------ Task material ------

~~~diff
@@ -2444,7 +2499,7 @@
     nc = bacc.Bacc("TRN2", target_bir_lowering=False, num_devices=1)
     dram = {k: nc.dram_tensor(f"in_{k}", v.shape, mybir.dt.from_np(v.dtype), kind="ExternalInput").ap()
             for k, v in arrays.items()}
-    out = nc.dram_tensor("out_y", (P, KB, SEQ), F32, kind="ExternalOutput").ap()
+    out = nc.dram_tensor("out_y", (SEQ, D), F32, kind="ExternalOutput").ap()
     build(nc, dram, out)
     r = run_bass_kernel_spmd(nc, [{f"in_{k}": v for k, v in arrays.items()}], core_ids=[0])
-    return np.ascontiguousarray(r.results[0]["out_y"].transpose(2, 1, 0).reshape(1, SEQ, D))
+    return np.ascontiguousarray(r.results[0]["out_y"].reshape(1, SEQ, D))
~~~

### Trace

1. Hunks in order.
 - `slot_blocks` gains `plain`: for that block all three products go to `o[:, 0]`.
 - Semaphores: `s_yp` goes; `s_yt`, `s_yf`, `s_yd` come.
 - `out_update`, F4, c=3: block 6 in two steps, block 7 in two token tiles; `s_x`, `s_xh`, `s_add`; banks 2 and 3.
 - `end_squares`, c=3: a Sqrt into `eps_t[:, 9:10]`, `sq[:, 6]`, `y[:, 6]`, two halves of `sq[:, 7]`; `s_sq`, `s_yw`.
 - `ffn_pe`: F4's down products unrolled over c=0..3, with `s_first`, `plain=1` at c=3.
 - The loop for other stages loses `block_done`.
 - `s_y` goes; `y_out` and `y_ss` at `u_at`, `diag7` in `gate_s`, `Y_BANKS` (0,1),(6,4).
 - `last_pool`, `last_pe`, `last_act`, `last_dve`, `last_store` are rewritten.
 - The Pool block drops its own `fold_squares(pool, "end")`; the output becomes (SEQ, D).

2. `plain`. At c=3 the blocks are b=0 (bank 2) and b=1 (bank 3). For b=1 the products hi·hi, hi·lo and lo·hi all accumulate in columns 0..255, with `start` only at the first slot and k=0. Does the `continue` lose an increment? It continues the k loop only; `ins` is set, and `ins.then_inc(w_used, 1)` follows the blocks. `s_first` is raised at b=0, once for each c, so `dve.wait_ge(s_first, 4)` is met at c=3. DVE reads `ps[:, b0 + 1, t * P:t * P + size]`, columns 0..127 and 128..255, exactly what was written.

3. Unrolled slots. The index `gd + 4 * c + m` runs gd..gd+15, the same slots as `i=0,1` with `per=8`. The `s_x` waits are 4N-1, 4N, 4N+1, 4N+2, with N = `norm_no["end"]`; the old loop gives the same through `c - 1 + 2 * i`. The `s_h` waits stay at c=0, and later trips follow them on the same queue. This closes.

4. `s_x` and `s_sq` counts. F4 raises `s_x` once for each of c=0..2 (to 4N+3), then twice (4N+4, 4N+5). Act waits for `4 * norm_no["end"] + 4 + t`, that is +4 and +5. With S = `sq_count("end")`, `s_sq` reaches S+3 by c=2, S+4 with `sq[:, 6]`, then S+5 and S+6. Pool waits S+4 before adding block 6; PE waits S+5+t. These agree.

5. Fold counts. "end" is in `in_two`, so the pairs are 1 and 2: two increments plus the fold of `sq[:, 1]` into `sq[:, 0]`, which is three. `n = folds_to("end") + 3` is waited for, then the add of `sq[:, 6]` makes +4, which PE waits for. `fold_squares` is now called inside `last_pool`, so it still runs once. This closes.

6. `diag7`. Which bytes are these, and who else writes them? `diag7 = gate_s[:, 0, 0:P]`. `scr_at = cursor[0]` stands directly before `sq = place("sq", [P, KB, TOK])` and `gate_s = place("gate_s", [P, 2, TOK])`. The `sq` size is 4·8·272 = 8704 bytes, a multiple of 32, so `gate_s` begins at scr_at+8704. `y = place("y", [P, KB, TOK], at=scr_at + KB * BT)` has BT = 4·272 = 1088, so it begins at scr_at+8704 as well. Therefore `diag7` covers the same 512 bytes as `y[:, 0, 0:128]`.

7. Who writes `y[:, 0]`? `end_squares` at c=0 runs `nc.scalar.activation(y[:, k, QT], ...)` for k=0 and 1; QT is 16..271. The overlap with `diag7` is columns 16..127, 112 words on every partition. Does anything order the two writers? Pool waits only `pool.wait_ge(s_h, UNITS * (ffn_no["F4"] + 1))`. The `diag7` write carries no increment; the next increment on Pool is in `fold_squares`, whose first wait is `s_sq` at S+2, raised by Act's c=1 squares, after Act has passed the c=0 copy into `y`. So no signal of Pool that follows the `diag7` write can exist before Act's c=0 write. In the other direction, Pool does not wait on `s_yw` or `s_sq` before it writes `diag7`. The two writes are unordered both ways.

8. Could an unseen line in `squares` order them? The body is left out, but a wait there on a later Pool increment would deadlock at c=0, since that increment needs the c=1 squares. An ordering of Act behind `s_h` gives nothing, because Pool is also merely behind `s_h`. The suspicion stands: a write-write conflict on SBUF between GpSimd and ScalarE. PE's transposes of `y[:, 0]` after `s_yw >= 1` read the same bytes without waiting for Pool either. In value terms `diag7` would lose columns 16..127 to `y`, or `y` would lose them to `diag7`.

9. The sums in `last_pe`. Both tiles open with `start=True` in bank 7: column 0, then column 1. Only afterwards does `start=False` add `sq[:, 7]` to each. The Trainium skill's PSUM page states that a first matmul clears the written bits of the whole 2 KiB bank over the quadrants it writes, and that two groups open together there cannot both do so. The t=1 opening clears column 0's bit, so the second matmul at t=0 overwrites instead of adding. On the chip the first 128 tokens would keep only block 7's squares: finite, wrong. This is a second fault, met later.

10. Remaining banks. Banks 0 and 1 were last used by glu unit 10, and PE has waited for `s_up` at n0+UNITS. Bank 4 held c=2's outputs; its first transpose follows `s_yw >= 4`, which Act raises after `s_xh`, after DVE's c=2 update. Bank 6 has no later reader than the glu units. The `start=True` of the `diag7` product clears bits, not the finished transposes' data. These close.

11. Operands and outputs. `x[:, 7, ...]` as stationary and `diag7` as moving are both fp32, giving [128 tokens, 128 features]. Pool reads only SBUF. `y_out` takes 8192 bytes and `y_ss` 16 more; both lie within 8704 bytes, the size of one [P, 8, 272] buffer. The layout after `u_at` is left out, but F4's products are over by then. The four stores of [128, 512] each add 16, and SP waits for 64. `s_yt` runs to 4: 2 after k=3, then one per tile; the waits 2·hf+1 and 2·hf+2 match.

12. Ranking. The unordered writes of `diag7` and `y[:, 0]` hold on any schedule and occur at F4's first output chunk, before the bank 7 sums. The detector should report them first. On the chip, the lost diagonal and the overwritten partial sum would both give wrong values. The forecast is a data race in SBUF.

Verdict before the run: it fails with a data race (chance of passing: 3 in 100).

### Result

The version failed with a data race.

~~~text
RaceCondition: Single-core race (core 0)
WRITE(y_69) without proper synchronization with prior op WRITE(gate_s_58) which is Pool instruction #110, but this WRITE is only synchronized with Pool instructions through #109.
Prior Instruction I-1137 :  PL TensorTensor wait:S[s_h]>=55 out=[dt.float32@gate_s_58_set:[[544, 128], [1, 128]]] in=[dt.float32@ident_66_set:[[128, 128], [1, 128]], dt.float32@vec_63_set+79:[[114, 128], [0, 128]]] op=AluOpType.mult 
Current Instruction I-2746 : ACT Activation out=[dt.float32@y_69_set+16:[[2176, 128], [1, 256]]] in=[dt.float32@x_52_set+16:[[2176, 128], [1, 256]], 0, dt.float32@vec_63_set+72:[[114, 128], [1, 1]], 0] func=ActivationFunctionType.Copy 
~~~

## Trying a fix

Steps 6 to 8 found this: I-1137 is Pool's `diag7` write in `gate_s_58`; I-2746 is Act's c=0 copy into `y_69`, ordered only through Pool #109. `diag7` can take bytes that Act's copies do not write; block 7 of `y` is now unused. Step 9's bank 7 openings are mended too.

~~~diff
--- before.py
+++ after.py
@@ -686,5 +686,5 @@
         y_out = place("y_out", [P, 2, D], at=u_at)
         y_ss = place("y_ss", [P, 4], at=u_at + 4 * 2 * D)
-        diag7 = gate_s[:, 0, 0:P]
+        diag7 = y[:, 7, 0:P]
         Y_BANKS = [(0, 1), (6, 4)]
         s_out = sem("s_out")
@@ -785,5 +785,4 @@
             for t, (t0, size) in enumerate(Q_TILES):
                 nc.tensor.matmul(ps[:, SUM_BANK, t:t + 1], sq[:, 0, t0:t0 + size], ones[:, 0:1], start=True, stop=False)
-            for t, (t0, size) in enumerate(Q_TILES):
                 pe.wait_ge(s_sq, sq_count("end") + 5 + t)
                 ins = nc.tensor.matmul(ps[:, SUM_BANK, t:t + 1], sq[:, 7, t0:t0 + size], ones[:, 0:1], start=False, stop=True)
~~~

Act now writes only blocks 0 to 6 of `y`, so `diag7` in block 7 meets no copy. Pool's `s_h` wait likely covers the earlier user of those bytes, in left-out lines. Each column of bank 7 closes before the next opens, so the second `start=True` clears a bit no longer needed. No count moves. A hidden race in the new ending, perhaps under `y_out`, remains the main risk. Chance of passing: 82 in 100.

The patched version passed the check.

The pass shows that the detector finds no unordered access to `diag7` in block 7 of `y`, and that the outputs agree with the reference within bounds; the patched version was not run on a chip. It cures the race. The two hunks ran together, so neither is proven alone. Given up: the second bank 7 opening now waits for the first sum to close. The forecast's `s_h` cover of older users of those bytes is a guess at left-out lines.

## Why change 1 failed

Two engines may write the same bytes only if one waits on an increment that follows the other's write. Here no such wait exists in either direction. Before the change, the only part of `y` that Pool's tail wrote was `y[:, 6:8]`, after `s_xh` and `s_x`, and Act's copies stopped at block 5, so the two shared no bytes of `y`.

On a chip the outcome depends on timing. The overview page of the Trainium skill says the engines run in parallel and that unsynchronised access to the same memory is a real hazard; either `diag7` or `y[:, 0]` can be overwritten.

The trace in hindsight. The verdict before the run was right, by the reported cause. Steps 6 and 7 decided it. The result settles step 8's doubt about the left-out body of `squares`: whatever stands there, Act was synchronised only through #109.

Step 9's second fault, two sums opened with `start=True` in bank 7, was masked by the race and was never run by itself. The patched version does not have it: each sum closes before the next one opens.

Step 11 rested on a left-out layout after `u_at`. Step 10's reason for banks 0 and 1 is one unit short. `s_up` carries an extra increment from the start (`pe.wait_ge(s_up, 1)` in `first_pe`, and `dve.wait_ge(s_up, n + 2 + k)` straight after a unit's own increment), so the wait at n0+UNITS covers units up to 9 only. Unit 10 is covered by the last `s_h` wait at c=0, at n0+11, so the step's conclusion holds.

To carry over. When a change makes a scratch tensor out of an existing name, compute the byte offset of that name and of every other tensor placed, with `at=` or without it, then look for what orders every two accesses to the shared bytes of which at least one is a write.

------

- **Activity**: Go over the data and return every line that includes the word "SBUF".

- **Solved exercise**:
8. Could an unseen line in `squares` order them? The body is left out, but a wait there on a later Pool increment would deadlock at c=0, since that increment needs the c=1 squares. An ordering of Act behind `s_h` gives nothing, because Pool is also merely behind `s_h`. The suspicion stands: a write-write conflict on SBUF between GpSimd and ScalarE. PE's transposes of `y[:, 0]` after `s_yw >= 1` read the same bytes without waiting for Pool either. In value terms `diag7` would lose columns 16..127 to `y`, or `y` would lose them to `diag7`.
11. Operands and outputs. `x[:, 7, ...]` as stationary and `diag7` as moving are both fp32, giving [128 tokens, 128 features]. Pool reads only SBUF. `y_out` takes 8192 bytes and `y_ss` 16 more; both lie within 8704 bytes, the size of one [P, 8, 272] buffer. The layout after `u_at` is left out, but F4's products are over by then. The four stores of [128, 512] each add 16, and SP waits for 64. `s_yt` runs to 4: 2 after k=3, then one per tile; the waits 2·hf+1 and 2·hf+2 match.
12. Ranking. The unordered writes of `diag7` and `y[:, 0]` hold on any schedule and occur at F4's first output chunk, before the bank 7 sums. The detector should report them first. On the chip, the lost diagonal and the overwritten partial sum would both give wrong values. The forecast is a data race in SBUF.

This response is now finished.